What is required
Two lines in the data below mark the range: the one with "pool size changes." and the one with "trace serves all.". Return both, along with every line between them, exactly.

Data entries
------------
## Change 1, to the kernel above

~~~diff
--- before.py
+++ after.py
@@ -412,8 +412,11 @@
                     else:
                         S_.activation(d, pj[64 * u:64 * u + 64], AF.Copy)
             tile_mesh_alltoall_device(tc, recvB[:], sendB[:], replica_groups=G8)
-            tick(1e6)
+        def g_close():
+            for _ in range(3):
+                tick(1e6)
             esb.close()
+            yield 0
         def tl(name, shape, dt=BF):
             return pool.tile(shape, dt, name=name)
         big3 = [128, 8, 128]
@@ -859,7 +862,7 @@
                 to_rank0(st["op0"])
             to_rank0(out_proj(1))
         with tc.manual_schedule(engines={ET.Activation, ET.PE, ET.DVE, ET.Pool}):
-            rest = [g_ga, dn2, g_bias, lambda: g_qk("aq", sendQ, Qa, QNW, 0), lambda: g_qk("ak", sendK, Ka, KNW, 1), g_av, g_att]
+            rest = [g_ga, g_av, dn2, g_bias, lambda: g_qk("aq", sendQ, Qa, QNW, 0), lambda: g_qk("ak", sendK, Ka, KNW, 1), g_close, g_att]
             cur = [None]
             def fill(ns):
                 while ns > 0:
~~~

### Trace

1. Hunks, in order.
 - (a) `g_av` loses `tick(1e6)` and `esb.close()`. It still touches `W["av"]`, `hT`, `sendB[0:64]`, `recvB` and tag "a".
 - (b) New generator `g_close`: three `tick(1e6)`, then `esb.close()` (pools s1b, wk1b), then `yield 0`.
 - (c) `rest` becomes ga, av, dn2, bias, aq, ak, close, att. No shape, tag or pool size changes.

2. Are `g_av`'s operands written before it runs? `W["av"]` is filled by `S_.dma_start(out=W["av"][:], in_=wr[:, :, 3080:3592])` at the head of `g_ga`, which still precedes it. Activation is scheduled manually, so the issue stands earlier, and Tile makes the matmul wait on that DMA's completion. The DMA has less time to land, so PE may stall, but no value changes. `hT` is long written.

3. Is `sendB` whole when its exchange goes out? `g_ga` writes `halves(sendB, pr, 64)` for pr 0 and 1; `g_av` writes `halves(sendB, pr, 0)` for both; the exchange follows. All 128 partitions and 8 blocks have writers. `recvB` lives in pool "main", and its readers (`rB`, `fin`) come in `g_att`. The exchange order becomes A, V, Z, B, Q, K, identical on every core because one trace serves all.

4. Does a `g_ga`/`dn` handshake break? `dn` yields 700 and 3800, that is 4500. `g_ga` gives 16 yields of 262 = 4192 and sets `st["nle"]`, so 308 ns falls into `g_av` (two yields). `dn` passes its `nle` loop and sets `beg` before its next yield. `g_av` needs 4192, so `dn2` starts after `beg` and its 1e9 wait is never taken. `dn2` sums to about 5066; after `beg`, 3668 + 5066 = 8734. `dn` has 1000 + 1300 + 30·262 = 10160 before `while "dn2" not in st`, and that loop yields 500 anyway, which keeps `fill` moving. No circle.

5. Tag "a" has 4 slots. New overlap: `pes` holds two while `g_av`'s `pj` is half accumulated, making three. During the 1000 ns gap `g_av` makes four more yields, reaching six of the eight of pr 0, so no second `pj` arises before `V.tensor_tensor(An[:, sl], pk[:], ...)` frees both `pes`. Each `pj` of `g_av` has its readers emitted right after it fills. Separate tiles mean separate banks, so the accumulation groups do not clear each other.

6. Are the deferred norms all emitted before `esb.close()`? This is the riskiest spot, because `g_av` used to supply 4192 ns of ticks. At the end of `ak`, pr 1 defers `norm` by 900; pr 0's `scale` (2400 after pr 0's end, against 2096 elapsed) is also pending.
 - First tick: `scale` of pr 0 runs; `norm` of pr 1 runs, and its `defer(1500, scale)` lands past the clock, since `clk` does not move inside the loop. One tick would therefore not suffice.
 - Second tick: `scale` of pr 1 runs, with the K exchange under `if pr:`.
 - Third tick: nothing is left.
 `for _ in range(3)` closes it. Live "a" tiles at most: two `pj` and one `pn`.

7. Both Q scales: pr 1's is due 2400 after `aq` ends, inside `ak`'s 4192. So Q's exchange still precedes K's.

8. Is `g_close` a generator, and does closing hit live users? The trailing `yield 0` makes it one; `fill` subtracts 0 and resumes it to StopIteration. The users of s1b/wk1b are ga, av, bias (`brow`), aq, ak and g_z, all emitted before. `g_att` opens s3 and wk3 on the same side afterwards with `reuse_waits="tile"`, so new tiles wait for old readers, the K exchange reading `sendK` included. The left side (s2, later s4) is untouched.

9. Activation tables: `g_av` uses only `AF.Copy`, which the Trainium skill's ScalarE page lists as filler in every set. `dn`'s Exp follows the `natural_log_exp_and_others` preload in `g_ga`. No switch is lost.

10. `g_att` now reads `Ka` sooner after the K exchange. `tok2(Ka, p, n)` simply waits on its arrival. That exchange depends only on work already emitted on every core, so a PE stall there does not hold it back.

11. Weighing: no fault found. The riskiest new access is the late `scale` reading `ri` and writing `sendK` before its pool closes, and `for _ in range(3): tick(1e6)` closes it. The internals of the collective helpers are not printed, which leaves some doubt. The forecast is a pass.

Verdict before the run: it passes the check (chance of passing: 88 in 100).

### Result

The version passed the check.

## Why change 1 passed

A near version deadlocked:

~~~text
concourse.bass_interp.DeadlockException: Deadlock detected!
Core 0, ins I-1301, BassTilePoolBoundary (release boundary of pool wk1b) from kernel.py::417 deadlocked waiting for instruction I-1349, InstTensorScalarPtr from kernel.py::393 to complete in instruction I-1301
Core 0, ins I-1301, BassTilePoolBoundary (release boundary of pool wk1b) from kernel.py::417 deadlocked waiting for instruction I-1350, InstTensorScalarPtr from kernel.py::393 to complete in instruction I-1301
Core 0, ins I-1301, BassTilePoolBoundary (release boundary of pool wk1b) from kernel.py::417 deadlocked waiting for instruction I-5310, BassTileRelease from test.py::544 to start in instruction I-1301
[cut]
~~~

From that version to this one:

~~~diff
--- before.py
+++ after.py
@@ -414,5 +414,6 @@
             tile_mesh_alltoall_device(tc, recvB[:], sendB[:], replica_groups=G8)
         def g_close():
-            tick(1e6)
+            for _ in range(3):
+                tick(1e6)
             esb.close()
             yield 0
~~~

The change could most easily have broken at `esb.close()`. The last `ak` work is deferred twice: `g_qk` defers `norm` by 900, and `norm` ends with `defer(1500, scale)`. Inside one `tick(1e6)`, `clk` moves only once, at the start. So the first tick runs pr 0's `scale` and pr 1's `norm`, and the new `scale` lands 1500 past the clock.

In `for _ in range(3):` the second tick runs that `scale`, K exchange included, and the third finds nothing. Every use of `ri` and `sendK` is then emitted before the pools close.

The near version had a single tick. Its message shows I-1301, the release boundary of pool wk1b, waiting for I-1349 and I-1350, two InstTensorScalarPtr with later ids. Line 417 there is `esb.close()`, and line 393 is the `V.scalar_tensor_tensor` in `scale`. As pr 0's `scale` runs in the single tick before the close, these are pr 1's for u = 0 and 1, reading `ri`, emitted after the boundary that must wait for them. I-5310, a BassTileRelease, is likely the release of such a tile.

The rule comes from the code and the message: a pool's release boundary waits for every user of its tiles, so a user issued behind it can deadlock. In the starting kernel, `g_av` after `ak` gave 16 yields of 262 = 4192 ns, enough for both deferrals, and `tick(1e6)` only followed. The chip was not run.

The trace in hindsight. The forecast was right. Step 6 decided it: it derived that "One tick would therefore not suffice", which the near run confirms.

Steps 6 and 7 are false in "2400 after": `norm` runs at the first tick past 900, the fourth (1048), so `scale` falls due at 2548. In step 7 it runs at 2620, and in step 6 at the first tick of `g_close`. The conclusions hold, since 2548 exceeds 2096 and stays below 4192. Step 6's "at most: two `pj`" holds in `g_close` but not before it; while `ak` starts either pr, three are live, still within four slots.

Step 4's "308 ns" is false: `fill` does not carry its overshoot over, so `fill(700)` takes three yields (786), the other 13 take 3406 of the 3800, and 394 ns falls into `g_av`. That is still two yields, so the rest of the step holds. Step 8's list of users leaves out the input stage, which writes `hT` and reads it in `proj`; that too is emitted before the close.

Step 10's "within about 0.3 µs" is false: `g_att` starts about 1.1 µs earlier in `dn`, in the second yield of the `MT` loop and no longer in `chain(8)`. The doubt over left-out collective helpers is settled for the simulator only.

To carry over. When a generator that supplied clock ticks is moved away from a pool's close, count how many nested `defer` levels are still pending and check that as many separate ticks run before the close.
------------
Result of the exercise
 - (c) `rest` becomes ga, av, dn2, bias, aq, ak, close, att. No shape, tag or pool size changes.

2. Are `g_av`'s operands written before it runs? `W["av"]` is filled by `S_.dma_start(out=W["av"][:], in_=wr[:, :, 3080:3592])` at the head of `g_ga`, which still precedes it. Activation is scheduled manually, so the issue stands earlier, and Tile makes the matmul wait on that DMA's completion. The DMA has less time to land, so PE may stall, but no value changes. `hT` is long written.

3. Is `sendB` whole when its exchange goes out? `g_ga` writes `halves(sendB, pr, 64)` for pr 0 and 1; `g_av` writes `halves(sendB, pr, 0)` for both; the exchange follows. All 128 partitions and 8 blocks have writers. `recvB` lives in pool "main", and its readers (`rB`, `fin`) come in `g_att`. The exchange order becomes A, V, Z, B, Q, K, identical on every core because one trace serves all.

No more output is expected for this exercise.